'''

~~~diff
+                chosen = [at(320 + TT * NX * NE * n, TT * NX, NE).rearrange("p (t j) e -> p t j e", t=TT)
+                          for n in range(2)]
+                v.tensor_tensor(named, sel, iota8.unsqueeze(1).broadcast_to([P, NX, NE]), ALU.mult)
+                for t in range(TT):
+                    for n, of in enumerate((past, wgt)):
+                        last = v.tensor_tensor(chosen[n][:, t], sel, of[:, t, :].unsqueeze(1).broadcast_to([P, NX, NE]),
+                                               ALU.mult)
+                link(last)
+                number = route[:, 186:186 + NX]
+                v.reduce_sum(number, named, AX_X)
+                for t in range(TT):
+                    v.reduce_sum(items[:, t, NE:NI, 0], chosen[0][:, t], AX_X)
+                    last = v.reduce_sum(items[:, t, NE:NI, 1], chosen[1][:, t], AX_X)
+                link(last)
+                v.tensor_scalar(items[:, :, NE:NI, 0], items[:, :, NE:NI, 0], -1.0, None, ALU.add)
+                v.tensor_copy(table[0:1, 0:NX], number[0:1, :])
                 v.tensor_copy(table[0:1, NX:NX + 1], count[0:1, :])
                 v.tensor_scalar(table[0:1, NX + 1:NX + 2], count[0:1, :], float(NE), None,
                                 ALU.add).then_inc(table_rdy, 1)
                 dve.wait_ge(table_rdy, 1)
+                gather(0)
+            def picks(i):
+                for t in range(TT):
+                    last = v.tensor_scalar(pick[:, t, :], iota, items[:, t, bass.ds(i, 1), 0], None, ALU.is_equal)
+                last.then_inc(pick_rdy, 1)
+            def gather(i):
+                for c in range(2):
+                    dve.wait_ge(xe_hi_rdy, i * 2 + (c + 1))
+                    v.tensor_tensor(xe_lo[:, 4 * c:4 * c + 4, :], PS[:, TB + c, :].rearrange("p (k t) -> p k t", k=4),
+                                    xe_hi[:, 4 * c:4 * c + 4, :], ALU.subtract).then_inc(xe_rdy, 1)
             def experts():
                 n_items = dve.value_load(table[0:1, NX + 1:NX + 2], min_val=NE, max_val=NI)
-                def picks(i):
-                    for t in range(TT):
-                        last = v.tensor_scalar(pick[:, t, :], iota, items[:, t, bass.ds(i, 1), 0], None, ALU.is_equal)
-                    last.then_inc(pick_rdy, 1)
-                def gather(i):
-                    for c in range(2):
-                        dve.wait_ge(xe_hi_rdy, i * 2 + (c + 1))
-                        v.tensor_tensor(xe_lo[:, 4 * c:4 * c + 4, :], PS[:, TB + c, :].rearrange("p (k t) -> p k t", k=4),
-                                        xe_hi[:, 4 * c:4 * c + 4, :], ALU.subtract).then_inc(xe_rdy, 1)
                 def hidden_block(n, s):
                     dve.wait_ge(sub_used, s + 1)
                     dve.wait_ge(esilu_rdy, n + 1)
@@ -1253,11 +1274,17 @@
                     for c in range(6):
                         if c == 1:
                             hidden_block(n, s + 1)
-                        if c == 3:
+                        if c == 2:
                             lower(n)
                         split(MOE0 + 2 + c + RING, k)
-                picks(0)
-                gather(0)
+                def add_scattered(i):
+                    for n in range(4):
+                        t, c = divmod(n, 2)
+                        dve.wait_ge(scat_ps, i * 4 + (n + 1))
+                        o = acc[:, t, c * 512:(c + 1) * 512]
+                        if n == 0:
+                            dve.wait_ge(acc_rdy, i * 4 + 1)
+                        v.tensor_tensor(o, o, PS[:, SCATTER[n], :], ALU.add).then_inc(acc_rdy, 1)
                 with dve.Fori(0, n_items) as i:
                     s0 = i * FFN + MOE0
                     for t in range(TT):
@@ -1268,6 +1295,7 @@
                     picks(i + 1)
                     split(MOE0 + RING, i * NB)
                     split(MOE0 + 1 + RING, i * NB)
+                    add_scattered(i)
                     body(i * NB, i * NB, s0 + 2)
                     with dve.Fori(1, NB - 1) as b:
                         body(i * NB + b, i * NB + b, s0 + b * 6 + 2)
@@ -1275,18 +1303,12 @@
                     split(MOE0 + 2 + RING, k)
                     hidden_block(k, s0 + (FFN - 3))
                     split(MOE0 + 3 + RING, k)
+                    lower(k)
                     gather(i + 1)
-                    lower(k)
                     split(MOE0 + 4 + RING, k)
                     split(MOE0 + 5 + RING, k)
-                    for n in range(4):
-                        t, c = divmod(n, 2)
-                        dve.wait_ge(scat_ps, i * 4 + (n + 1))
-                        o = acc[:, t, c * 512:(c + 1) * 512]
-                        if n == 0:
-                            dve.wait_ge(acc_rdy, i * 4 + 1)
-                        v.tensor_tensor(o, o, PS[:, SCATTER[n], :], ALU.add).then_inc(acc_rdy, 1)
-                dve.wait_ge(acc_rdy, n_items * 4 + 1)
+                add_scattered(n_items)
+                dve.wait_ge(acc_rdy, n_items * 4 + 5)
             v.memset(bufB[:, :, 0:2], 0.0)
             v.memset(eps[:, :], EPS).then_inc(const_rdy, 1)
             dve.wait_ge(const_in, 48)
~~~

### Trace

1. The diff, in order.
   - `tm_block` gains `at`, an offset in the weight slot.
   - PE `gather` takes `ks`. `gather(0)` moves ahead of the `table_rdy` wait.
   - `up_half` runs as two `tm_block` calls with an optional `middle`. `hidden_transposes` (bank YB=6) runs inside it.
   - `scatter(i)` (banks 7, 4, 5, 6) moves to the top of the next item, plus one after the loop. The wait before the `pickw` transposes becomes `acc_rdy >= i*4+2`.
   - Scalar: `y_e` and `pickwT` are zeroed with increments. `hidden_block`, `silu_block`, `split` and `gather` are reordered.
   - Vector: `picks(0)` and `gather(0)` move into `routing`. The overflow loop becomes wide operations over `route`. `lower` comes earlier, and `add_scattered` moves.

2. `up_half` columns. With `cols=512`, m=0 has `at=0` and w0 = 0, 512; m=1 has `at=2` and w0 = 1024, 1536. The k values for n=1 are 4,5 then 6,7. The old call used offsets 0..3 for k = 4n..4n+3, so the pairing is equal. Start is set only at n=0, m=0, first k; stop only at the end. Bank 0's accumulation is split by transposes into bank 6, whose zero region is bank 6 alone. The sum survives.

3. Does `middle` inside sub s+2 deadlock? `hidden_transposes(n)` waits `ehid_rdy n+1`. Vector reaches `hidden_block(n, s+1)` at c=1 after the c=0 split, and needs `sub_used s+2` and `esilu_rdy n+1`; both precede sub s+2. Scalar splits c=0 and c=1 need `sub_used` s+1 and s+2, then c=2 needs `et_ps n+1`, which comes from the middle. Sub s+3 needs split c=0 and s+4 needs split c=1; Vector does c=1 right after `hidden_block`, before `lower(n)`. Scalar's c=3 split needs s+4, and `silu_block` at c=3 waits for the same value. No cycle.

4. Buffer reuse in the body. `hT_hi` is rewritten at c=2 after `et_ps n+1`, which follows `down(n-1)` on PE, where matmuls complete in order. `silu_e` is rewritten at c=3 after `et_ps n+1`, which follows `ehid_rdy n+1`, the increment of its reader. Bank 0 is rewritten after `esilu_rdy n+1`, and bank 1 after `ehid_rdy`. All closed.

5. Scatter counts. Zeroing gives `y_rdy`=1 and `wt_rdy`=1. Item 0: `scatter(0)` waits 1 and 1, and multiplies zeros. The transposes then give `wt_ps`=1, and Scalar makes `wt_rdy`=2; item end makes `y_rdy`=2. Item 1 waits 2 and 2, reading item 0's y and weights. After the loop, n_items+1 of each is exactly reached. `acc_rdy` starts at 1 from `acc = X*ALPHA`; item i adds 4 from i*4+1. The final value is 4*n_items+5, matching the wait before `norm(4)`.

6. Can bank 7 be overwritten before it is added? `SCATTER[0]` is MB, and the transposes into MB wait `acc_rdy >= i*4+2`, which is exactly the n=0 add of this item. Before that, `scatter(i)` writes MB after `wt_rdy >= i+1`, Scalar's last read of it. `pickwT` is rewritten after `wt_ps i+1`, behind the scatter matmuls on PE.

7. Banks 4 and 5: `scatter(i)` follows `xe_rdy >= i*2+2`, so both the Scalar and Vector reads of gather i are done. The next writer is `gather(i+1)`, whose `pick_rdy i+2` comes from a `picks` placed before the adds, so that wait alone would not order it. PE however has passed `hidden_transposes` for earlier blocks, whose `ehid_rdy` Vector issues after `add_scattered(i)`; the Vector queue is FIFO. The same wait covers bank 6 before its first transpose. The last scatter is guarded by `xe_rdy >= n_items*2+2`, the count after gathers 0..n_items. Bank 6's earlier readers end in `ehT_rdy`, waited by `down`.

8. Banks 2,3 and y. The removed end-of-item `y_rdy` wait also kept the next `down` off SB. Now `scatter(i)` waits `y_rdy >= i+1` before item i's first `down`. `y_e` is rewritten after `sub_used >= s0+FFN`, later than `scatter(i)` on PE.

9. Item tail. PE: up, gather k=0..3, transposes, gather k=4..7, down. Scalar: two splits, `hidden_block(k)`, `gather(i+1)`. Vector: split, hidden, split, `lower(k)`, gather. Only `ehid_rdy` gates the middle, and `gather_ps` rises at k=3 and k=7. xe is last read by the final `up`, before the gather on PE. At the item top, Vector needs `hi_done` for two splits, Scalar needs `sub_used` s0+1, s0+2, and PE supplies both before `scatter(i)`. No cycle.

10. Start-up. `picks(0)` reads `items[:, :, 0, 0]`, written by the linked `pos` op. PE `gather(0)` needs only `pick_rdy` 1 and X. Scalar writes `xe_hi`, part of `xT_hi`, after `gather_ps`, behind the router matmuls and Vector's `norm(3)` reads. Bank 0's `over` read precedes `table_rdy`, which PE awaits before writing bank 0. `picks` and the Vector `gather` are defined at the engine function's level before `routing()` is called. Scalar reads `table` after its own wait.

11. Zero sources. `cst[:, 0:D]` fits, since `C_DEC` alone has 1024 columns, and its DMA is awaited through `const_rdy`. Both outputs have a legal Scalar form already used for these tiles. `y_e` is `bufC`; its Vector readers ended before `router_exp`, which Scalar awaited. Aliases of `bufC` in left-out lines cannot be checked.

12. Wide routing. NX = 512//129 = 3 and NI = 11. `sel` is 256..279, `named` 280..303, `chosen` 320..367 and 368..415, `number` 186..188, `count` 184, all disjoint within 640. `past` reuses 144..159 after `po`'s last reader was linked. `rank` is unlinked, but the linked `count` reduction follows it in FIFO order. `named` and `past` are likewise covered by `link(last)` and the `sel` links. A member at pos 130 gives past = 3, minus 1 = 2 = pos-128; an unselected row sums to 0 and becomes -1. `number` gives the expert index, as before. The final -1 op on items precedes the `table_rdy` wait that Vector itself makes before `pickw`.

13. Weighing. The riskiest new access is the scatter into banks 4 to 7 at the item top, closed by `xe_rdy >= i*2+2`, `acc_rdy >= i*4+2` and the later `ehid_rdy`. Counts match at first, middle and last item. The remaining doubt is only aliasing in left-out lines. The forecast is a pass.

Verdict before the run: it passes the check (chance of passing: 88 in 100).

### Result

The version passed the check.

'''

Task description –
Everything from the line that contains "Verdict before the" to the last line of the entries above should be repeated word for word, both lines included, with no other output.

Result –
Verdict before the run: it passes the check (chance of passing: 88 in 100).

### Result

The version passed the check.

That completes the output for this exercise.